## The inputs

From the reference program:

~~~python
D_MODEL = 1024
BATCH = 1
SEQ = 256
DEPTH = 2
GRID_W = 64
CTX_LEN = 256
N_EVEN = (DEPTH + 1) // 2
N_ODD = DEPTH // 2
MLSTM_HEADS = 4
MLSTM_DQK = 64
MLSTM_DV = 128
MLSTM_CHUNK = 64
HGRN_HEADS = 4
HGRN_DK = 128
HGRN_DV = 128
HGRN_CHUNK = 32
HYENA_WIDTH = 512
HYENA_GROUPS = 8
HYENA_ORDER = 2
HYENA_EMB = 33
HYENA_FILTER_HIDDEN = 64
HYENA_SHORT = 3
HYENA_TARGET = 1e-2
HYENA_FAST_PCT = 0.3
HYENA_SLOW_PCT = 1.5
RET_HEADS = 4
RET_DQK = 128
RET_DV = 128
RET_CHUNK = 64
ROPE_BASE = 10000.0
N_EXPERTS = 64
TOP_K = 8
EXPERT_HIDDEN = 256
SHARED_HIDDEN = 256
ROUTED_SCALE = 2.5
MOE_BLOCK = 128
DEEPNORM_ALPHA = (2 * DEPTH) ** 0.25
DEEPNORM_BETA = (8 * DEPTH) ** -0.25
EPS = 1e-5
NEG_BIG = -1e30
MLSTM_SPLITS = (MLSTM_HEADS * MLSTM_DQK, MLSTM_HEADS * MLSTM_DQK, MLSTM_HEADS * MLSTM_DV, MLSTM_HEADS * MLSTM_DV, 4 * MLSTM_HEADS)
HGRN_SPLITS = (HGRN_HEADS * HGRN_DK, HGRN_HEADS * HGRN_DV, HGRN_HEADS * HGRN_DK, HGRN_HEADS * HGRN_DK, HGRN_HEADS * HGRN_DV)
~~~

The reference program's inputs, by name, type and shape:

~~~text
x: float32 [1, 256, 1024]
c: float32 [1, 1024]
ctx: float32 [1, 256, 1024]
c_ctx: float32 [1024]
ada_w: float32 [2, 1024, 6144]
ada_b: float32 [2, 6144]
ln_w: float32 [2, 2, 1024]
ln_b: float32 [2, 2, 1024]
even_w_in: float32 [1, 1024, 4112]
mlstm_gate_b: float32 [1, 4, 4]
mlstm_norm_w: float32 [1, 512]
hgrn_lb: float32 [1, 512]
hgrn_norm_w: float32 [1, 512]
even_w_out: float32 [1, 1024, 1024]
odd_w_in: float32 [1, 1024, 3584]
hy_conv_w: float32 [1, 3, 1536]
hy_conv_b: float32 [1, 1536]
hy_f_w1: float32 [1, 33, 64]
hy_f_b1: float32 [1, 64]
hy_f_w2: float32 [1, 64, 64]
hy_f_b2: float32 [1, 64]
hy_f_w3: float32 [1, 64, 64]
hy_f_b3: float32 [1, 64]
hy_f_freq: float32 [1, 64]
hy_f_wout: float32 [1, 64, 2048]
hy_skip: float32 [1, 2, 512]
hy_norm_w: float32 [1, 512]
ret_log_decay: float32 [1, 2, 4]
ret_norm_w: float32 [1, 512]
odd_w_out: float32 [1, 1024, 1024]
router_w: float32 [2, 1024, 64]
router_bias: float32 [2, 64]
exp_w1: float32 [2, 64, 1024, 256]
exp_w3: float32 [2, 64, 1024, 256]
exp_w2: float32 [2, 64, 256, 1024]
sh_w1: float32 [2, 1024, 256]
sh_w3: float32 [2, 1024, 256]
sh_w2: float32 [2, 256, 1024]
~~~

→ Task directions
Quote the listing above from its first line to the line with "HYENA_EMB = 33", inclusive, and add nothing.

→ Reply to the exercise
## The inputs

From the reference program:

~~~python
D_MODEL = 1024
BATCH = 1
SEQ = 256
DEPTH = 2
GRID_W = 64
CTX_LEN = 256
N_EVEN = (DEPTH + 1) // 2
N_ODD = DEPTH // 2
MLSTM_HEADS = 4
MLSTM_DQK = 64
MLSTM_DV = 128
MLSTM_CHUNK = 64
HGRN_HEADS = 4
HGRN_DK = 128
HGRN_DV = 128
HGRN_CHUNK = 32
HYENA_WIDTH = 512
HYENA_GROUPS = 8
HYENA_ORDER = 2
HYENA_EMB = 33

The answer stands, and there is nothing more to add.